*** Begin section ***

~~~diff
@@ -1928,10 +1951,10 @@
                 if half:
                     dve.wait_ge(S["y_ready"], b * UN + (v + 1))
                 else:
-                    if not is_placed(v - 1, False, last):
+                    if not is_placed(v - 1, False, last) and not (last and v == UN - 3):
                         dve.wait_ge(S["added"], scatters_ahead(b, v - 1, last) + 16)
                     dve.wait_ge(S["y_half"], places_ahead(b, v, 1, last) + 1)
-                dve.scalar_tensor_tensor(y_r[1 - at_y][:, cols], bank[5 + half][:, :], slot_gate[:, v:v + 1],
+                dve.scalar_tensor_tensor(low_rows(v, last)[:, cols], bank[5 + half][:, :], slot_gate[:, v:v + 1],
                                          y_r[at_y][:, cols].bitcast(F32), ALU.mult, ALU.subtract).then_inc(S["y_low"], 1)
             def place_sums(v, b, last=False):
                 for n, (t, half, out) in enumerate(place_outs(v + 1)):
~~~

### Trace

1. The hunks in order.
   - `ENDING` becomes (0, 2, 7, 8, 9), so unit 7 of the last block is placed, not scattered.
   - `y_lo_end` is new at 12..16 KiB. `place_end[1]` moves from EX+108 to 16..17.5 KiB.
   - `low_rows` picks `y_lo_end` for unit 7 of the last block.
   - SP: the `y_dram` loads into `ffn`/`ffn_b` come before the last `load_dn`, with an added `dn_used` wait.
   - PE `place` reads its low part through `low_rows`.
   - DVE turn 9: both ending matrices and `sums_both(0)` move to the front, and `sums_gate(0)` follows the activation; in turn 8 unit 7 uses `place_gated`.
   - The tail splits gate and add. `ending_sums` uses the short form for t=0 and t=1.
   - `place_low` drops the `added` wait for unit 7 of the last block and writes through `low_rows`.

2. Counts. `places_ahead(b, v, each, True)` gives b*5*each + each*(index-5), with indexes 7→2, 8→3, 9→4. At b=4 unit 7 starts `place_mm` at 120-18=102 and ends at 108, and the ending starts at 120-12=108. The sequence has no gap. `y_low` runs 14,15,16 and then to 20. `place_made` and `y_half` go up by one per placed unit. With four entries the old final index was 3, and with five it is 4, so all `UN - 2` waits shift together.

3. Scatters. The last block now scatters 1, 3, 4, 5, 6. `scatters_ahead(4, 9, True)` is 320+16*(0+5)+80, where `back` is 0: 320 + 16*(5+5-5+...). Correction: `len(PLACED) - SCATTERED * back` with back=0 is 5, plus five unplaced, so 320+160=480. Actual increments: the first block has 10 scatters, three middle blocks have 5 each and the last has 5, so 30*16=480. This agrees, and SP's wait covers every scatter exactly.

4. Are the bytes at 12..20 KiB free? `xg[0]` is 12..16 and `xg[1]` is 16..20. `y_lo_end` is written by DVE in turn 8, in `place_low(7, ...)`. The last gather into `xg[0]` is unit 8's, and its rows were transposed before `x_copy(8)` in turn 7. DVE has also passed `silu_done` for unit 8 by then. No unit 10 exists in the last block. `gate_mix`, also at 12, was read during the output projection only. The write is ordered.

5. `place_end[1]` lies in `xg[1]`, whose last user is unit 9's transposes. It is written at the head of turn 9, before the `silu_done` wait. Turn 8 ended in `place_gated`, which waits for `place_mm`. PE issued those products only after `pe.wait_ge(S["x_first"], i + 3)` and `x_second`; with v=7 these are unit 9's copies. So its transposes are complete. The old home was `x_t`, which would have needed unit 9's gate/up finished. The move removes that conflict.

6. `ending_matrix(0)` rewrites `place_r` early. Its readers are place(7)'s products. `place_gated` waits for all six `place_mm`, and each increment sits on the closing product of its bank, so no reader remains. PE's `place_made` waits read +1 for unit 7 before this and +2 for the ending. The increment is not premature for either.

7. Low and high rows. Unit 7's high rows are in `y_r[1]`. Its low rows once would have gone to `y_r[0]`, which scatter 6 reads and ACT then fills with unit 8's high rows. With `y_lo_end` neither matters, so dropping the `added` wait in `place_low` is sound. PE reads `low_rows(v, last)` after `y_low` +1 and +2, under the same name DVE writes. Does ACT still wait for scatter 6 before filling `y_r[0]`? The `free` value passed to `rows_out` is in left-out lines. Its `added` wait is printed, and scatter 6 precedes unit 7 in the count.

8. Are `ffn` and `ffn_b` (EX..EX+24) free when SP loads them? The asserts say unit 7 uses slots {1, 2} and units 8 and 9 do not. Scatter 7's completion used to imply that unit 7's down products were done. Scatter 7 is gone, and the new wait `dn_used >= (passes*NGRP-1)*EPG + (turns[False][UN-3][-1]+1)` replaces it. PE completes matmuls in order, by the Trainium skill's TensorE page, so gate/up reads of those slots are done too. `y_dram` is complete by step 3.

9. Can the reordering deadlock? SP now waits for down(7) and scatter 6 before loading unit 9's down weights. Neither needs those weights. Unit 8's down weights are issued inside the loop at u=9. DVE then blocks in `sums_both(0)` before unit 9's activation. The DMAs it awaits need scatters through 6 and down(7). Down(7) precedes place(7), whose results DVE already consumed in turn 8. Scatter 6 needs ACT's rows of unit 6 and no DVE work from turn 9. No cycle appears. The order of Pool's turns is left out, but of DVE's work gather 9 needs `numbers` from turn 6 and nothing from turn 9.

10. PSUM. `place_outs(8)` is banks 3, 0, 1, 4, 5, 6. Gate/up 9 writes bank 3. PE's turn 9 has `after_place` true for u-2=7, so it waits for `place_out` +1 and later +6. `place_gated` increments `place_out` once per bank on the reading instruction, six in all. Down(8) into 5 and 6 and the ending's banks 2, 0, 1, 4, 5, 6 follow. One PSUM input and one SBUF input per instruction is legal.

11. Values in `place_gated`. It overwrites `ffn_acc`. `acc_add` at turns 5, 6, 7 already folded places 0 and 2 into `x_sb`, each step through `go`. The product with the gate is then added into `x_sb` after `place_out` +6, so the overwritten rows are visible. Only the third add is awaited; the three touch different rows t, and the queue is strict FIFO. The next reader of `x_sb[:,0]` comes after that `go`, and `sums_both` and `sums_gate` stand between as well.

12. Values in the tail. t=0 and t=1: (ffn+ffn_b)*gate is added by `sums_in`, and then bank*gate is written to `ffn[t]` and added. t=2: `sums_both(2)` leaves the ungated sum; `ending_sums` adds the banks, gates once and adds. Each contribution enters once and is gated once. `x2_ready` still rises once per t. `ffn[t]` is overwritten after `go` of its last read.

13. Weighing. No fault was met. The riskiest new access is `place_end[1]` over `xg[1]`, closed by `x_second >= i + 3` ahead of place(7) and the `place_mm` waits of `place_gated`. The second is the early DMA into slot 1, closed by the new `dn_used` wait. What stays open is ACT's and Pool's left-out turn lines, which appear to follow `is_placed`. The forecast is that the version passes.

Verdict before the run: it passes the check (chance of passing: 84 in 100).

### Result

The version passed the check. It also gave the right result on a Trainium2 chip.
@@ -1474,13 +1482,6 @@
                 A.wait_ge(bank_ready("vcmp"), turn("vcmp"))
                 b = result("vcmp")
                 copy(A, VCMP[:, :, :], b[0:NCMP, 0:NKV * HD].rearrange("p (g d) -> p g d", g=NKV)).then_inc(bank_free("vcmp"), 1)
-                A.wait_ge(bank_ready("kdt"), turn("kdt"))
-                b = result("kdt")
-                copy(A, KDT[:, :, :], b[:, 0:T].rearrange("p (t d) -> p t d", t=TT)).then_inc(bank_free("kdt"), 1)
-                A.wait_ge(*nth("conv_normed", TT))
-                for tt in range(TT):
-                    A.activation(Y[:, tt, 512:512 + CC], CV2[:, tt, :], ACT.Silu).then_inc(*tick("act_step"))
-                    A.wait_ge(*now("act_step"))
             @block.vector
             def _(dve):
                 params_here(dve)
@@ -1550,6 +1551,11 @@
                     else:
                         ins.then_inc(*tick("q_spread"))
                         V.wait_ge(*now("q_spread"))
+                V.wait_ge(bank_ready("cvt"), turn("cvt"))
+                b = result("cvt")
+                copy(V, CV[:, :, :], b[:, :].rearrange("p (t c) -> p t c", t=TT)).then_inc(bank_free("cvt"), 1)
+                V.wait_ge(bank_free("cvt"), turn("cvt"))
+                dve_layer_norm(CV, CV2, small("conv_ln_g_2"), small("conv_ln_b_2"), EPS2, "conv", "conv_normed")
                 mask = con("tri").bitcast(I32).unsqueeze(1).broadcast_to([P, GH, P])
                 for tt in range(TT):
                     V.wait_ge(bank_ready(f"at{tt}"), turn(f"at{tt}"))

*** End section ***

| ACTION ITEM |
Starting at the first line of the records, print each line exactly, stopping after the line that contains "- The tail splits".

| RESULT FOR THIS TASK |
~~~diff
@@ -1928,10 +1951,10 @@
                 if half:
                     dve.wait_ge(S["y_ready"], b * UN + (v + 1))
                 else:
-                    if not is_placed(v - 1, False, last):
+                    if not is_placed(v - 1, False, last) and not (last and v == UN - 3):
                         dve.wait_ge(S["added"], scatters_ahead(b, v - 1, last) + 16)
                     dve.wait_ge(S["y_half"], places_ahead(b, v, 1, last) + 1)
-                dve.scalar_tensor_tensor(y_r[1 - at_y][:, cols], bank[5 + half][:, :], slot_gate[:, v:v + 1],
+                dve.scalar_tensor_tensor(low_rows(v, last)[:, cols], bank[5 + half][:, :], slot_gate[:, v:v + 1],
                                          y_r[at_y][:, cols].bitcast(F32), ALU.mult, ALU.subtract).then_inc(S["y_low"], 1)
             def place_sums(v, b, last=False):
                 for n, (t, half, out) in enumerate(place_outs(v + 1)):
~~~

### Trace

1. The hunks in order.
   - `ENDING` becomes (0, 2, 7, 8, 9), so unit 7 of the last block is placed, not scattered.
   - `y_lo_end` is new at 12..16 KiB. `place_end[1]` moves from EX+108 to 16..17.5 KiB.
   - `low_rows` picks `y_lo_end` for unit 7 of the last block.
   - SP: the `y_dram` loads into `ffn`/`ffn_b` come before the last `load_dn`, with an added `dn_used` wait.
   - PE `place` reads its low part through `low_rows`.
   - DVE turn 9: both ending matrices and `sums_both(0)` move to the front, and `sums_gate(0)` follows the activation; in turn 8 unit 7 uses `place_gated`.
   - The tail splits gate and add. `ending_sums` uses the short form for t=0 and t=1.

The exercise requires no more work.